| Instructions for the task |
From the listing below, copy only the lines from the line that contains "- n=2 (i=1, f=0): PE" to the line that contains "the odd step.", counting those two lines as part of the copy.

** Extracted data follows **

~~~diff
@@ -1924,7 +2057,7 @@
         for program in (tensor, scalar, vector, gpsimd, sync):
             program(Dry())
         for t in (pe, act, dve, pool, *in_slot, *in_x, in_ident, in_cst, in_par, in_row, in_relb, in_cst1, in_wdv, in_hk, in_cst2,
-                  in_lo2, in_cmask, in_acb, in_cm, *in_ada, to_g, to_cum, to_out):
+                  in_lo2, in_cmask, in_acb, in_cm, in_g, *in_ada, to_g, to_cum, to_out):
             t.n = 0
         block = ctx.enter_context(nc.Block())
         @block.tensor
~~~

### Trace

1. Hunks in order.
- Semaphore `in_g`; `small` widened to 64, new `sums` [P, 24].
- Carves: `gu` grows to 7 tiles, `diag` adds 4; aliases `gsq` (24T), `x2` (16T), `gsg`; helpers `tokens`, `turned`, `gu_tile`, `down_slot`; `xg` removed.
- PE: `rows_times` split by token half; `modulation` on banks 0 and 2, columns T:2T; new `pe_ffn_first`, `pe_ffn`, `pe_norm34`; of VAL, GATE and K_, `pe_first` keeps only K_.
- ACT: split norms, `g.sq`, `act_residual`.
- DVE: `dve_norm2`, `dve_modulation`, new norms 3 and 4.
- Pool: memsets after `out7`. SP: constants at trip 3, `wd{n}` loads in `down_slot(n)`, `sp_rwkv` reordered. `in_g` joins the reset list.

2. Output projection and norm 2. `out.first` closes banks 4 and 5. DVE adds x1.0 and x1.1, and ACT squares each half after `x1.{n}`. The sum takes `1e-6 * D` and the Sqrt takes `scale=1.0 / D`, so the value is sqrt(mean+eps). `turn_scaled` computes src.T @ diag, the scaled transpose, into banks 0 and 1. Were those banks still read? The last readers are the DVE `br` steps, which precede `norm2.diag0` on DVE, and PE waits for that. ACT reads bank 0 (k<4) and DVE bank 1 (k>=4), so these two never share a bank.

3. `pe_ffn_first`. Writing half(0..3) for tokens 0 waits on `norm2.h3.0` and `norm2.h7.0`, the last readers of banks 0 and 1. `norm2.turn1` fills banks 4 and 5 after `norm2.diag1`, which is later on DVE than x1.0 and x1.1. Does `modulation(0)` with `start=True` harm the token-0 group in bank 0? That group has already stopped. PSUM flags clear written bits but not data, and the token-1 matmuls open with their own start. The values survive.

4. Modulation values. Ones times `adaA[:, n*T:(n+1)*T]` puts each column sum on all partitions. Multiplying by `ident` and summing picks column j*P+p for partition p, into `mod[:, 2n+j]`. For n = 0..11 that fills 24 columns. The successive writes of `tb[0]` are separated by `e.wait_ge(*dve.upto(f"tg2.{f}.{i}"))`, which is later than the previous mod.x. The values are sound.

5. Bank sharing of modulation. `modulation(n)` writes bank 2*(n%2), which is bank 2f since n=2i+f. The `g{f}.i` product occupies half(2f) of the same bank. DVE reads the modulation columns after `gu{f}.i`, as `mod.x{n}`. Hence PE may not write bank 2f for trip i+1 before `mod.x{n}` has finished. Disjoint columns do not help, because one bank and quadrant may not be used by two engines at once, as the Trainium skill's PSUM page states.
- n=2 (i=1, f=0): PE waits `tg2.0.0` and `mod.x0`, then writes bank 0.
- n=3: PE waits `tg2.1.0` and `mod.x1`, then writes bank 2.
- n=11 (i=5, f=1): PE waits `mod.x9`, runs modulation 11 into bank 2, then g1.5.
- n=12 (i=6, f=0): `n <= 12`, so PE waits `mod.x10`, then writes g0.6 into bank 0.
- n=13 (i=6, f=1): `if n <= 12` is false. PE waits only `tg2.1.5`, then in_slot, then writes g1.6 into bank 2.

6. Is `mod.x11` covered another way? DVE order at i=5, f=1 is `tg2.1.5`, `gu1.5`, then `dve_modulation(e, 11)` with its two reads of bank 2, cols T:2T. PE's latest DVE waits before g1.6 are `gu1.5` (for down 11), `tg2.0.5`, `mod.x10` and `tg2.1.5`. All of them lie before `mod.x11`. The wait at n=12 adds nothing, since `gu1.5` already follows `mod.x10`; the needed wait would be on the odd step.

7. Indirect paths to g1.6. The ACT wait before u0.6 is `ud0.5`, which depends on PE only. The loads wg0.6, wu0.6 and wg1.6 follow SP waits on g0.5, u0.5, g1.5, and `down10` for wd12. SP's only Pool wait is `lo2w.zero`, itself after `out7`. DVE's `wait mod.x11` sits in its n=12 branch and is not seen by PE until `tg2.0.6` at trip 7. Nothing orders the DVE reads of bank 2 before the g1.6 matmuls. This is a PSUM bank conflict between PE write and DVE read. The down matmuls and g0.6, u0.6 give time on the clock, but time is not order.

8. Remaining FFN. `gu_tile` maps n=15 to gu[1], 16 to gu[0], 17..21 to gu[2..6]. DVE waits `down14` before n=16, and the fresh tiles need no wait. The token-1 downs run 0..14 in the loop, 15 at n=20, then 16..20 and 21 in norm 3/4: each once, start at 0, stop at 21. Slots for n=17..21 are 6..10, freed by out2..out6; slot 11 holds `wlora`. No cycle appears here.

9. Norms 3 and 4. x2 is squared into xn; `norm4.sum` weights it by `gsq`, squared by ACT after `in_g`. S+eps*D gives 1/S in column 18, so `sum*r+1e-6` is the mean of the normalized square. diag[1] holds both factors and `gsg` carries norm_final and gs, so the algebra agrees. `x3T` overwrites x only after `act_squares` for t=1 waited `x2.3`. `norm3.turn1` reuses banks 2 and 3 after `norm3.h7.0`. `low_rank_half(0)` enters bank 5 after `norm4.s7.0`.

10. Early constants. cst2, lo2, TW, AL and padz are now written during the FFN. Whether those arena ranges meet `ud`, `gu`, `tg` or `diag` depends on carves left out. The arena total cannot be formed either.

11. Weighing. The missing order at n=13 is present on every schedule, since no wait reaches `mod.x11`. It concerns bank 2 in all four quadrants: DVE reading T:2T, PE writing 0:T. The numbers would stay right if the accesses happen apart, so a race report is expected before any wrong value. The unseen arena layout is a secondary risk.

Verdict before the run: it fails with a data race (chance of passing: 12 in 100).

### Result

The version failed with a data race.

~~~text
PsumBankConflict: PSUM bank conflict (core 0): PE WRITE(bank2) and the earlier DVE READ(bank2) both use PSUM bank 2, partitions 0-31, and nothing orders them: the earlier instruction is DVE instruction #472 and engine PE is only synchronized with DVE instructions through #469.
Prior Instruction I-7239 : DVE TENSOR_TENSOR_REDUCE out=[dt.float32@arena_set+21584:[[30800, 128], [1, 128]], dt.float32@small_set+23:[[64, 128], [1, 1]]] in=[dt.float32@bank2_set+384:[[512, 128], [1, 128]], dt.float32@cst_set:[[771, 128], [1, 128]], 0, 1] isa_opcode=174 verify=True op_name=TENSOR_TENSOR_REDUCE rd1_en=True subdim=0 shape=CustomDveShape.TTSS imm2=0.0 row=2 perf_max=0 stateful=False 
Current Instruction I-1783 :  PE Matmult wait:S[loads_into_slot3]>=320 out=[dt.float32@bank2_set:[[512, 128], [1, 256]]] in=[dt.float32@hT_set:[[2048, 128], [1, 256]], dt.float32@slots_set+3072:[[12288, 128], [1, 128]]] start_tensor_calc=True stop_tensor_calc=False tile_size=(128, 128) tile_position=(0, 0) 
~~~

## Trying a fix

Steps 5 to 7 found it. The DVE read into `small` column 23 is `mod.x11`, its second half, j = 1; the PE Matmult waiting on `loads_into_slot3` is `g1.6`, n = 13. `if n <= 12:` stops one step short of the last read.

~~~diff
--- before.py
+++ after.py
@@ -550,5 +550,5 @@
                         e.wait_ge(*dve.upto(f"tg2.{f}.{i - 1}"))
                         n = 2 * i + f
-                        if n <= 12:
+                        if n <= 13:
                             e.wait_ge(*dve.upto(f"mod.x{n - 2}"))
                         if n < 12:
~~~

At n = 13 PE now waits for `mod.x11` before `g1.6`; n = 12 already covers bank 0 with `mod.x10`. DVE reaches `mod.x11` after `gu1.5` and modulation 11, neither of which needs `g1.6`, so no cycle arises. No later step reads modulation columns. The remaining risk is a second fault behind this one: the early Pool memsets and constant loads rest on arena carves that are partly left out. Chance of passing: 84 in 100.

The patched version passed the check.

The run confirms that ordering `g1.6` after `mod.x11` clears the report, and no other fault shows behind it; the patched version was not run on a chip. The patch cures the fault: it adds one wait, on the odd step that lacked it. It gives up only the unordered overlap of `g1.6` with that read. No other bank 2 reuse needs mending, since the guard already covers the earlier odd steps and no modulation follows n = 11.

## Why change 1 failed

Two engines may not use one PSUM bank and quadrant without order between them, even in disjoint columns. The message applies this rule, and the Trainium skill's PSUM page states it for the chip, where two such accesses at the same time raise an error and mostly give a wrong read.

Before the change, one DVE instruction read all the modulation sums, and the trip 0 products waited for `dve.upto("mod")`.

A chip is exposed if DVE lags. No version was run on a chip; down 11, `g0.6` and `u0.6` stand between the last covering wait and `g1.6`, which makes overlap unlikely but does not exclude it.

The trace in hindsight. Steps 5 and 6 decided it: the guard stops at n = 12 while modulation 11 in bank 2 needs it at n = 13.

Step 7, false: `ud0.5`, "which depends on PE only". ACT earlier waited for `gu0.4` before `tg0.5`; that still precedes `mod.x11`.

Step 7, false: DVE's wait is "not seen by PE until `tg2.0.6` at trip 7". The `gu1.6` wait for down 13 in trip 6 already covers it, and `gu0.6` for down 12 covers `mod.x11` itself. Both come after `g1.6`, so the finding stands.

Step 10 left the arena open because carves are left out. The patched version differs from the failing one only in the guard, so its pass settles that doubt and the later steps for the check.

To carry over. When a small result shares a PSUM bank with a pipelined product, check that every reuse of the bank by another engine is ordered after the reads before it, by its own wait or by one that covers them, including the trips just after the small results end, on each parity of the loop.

** End of Extracted data **

| Solution for this task |
- n=2 (i=1, f=0): PE waits `tg2.0.0` and `mod.x0`, then writes bank 0.
- n=3: PE waits `tg2.1.0` and `mod.x1`, then writes bank 2.
- n=11 (i=5, f=1): PE waits `mod.x9`, runs modulation 11 into bank 2, then g1.5.
- n=12 (i=6, f=0): `n <= 12`, so PE waits `mod.x10`, then writes g0.6 into bank 0.
- n=13 (i=6, f=1): `if n <= 12` is false. PE waits only `tg2.1.5`, then in_slot, then writes g1.6 into bank 2.

6. Is `mod.x11` covered another way? DVE order at i=5, f=1 is `tg2.1.5`, `gu1.5`, then `dve_modulation(e, 11)` with its two reads of bank 2, cols T:2T. PE's latest DVE waits before g1.6 are `gu1.5` (for down 11), `tg2.0.5`, `mod.x10` and `tg2.1.5`. All of them lie before `mod.x11`. The wait at n=12 adds nothing, since `gu1.5` already follows `mod.x10`; the needed wait would be on the odd step.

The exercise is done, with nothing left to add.